THE RECORDS>
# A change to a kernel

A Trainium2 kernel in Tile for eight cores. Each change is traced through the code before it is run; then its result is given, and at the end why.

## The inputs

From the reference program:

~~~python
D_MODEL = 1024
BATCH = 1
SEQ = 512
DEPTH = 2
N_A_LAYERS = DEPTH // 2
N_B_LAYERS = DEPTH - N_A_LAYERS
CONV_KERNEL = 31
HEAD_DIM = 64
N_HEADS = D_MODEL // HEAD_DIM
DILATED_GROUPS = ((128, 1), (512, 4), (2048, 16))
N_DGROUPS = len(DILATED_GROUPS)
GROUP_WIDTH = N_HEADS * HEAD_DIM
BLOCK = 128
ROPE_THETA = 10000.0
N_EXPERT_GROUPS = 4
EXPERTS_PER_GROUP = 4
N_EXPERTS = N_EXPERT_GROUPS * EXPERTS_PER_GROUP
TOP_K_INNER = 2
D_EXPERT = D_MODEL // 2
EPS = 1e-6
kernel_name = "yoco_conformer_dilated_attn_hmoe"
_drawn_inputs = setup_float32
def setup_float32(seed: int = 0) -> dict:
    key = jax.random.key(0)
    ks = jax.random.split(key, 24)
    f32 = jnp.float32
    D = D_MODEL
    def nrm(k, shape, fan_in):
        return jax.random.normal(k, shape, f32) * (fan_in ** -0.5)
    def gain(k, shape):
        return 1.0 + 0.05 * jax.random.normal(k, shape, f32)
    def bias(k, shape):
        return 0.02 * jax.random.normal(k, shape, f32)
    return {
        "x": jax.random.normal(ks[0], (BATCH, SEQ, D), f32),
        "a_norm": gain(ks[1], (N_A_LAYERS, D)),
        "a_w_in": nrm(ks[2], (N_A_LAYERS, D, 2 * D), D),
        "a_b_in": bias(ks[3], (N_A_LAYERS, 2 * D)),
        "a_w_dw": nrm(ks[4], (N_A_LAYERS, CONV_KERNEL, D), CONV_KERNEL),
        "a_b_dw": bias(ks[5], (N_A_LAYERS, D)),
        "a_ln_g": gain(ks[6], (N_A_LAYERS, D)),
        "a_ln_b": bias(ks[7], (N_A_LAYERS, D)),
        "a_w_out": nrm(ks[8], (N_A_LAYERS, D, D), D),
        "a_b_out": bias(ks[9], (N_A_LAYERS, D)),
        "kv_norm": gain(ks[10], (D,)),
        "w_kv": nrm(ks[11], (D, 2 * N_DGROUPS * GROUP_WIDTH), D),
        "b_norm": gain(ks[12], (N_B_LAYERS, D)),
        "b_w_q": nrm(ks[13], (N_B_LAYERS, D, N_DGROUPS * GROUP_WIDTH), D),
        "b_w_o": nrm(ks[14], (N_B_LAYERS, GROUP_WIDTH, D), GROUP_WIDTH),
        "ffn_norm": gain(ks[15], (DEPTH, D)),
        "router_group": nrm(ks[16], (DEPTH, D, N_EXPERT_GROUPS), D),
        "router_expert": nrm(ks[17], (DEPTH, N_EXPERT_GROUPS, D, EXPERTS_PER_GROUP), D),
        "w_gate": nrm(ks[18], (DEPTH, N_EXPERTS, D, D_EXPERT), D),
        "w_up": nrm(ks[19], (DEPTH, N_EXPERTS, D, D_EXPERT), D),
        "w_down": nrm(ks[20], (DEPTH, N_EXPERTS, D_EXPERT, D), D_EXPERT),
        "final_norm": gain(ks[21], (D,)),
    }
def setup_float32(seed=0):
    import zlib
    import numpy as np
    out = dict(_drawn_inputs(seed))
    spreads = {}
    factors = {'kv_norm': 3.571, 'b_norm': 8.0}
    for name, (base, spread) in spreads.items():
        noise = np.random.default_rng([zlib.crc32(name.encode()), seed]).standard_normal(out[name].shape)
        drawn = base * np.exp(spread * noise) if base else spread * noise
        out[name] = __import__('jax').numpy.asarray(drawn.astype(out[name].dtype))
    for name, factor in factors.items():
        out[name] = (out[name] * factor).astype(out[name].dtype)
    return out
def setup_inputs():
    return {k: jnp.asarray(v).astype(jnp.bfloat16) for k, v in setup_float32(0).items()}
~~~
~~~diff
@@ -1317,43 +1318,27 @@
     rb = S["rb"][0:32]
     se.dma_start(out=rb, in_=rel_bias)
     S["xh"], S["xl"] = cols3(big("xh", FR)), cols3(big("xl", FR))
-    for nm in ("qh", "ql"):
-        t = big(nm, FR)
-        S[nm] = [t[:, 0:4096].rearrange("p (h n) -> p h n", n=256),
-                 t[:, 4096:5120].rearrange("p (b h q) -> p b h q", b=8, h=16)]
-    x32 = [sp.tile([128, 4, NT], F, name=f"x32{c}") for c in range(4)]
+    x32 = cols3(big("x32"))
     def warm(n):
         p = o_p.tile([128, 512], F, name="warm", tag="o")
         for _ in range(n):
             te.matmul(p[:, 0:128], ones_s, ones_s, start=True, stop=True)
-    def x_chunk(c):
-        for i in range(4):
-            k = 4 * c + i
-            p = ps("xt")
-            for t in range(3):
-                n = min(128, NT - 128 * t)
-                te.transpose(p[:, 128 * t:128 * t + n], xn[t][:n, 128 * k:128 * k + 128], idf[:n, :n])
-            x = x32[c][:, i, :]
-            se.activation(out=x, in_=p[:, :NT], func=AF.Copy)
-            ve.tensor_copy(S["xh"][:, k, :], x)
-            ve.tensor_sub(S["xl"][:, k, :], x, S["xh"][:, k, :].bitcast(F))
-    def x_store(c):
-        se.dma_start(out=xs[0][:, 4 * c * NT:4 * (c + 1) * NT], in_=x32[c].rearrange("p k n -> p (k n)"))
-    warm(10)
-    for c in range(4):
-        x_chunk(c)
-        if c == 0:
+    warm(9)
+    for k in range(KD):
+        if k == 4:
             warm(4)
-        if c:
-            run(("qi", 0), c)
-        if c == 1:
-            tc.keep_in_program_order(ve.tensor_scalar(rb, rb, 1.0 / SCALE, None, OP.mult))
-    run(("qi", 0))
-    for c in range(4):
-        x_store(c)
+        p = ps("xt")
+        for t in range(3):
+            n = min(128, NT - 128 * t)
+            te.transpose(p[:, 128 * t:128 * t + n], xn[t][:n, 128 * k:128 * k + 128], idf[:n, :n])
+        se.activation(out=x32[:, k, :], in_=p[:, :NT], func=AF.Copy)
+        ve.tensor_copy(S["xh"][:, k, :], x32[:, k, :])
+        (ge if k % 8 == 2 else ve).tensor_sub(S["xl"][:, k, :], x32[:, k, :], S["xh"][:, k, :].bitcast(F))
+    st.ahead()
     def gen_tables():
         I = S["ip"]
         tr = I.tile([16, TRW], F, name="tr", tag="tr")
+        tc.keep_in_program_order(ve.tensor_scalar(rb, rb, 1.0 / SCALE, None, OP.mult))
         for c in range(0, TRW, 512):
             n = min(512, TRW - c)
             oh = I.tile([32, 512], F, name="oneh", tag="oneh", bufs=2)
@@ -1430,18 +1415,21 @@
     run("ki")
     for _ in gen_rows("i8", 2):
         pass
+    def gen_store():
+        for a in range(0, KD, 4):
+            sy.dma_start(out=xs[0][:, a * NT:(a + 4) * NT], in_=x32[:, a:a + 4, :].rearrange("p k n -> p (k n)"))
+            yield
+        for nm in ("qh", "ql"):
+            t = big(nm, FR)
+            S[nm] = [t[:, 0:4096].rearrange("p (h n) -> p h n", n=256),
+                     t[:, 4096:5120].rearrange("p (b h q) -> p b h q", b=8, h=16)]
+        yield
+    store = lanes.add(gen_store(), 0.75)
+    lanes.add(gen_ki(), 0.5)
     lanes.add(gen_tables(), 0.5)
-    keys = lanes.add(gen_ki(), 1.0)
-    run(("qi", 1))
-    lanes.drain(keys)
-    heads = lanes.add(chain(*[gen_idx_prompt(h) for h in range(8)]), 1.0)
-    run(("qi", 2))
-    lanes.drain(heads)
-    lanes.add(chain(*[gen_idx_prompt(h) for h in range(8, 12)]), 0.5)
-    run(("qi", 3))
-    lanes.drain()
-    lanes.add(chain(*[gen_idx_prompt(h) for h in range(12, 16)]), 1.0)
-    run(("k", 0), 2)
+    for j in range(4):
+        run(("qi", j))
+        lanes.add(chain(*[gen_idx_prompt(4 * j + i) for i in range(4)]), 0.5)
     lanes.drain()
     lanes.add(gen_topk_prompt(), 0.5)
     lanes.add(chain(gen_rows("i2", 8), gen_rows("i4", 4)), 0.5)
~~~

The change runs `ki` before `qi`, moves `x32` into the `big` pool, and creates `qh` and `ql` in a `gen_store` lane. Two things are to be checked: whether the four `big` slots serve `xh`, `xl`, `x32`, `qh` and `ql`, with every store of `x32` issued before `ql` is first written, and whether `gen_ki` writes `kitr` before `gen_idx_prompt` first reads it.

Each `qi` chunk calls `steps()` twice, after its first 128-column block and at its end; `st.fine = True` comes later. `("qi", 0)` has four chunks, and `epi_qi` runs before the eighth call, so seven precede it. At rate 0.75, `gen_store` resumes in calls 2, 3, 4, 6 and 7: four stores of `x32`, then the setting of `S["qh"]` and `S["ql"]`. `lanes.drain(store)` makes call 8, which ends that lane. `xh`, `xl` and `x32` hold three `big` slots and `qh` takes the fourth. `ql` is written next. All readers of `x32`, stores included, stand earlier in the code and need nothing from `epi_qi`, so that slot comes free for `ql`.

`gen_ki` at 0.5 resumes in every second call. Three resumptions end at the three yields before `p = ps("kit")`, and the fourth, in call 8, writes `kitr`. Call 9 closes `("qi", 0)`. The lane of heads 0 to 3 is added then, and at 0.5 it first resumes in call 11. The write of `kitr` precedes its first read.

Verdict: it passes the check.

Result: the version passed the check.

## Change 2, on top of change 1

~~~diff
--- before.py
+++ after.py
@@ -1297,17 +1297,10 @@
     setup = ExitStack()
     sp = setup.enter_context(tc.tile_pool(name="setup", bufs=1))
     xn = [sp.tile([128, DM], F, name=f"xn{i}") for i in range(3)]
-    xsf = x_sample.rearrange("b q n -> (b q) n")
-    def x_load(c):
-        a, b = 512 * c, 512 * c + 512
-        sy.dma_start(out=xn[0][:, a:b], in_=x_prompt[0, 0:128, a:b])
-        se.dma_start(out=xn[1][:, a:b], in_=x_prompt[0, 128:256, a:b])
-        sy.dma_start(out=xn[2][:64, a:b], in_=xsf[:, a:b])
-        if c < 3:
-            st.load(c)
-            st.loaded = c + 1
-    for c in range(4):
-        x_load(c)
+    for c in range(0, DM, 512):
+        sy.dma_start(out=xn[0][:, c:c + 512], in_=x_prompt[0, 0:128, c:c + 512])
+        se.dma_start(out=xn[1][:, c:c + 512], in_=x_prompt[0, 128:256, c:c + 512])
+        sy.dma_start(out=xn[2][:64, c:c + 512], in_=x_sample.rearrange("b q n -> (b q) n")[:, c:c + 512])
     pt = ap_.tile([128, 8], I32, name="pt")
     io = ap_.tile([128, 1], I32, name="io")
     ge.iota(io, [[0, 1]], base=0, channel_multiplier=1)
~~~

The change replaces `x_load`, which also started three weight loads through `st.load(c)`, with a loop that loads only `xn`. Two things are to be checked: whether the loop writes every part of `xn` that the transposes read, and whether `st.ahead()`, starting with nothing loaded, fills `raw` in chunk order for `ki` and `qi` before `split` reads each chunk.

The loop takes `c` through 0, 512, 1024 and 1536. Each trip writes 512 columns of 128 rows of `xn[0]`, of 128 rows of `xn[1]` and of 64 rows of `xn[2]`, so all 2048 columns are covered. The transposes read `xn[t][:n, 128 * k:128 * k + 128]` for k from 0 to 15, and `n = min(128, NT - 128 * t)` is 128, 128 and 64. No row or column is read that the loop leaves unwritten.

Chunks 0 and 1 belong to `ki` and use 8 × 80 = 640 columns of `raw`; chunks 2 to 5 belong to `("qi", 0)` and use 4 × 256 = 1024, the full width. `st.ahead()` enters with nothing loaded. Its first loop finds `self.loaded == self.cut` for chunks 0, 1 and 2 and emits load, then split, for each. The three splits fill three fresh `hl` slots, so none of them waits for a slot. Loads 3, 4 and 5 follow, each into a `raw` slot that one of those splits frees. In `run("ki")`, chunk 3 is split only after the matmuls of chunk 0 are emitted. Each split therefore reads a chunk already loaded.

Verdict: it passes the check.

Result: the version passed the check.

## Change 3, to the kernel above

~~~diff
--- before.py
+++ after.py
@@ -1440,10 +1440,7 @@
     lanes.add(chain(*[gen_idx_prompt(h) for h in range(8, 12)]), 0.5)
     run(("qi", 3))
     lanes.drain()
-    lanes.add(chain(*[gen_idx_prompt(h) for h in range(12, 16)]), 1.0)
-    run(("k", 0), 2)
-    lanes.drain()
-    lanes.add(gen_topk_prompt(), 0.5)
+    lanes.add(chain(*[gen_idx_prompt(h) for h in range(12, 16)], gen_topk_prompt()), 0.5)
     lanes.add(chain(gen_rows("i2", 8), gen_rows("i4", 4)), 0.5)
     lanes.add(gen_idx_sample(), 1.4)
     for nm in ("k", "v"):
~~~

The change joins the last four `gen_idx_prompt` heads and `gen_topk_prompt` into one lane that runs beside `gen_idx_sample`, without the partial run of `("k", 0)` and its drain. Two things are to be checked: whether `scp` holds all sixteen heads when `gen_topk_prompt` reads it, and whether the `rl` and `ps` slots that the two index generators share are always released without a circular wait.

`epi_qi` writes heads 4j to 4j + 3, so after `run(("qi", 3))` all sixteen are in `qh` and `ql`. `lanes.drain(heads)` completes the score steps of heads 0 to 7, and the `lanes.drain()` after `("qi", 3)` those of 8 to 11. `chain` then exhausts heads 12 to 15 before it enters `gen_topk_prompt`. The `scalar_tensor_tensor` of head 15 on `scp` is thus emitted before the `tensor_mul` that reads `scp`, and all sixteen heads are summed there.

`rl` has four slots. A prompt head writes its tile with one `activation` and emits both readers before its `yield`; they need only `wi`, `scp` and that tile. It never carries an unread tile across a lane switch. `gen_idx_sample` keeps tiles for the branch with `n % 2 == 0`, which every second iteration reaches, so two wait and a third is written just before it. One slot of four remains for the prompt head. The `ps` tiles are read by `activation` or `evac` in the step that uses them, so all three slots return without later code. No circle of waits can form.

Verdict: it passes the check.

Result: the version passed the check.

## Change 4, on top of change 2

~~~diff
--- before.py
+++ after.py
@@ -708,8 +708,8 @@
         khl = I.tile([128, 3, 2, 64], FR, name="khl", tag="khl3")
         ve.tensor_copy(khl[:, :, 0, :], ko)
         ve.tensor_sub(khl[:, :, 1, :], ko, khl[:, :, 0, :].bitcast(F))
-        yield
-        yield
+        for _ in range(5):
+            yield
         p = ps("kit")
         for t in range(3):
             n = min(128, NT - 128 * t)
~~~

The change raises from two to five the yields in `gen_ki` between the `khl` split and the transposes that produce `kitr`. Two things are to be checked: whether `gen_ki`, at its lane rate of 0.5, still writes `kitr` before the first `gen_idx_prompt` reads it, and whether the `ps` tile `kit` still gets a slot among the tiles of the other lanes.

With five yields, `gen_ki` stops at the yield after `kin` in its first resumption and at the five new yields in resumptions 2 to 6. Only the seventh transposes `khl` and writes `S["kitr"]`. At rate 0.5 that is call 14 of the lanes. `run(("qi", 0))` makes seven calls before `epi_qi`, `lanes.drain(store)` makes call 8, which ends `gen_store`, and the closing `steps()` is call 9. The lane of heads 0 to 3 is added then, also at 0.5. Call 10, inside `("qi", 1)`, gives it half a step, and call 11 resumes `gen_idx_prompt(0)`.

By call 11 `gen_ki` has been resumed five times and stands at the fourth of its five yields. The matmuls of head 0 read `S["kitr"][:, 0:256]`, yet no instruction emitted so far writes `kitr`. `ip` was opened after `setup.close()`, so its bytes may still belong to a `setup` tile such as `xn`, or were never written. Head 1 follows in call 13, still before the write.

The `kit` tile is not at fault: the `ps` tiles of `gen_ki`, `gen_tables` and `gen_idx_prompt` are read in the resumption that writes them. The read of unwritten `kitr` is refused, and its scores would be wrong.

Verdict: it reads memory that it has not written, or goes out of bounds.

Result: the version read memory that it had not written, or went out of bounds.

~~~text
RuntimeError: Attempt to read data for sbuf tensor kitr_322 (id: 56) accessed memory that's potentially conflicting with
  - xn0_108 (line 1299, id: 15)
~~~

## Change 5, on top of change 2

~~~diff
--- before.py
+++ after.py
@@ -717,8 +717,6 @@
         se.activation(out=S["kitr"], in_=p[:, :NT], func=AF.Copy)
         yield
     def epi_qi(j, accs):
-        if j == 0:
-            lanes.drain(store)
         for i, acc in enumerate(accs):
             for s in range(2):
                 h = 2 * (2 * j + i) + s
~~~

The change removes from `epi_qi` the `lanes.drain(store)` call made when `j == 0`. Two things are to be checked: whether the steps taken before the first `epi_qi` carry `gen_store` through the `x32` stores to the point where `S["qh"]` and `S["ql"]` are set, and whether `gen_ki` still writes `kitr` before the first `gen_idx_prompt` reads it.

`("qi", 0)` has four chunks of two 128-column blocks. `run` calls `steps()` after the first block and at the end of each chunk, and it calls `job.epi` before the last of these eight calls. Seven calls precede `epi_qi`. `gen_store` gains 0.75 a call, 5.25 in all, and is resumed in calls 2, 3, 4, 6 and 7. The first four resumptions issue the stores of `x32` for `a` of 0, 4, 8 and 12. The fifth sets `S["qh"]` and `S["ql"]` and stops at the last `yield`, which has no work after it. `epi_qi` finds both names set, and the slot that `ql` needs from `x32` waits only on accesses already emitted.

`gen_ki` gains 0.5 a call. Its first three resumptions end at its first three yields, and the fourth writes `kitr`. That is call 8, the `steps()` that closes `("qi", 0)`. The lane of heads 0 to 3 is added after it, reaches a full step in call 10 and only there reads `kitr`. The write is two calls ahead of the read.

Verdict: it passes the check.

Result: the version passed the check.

PROBLEM>
From the records above, copy only the lines starting with the line that holds "ve.tensor_copy(khl[:, :, 0, :], ko)" and going on through the line that holds "The change raises", exactly as written.

ANSWER FOR THIS EXERCISE>
         ve.tensor_copy(khl[:, :, 0, :], ko)
         ve.tensor_sub(khl[:, :, 1, :], ko, khl[:, :, 0, :].bitcast(F))
-        yield
-        yield
+        for _ in range(5):
+            yield
         p = ps("kit")
         for t in range(3):
             n = min(128, NT - 128 * t)
~~~

The change raises from two to five the yields in `gen_ki` between the `khl` split and the transposes that produce `kitr`. Two things are to be checked: whether `gen_ki`, at its lane rate of 0.5, still writes `kitr` before the first `gen_idx_prompt` reads it, and whether the `ps` tile `kit` still gets a slot among the tiles of the other lanes.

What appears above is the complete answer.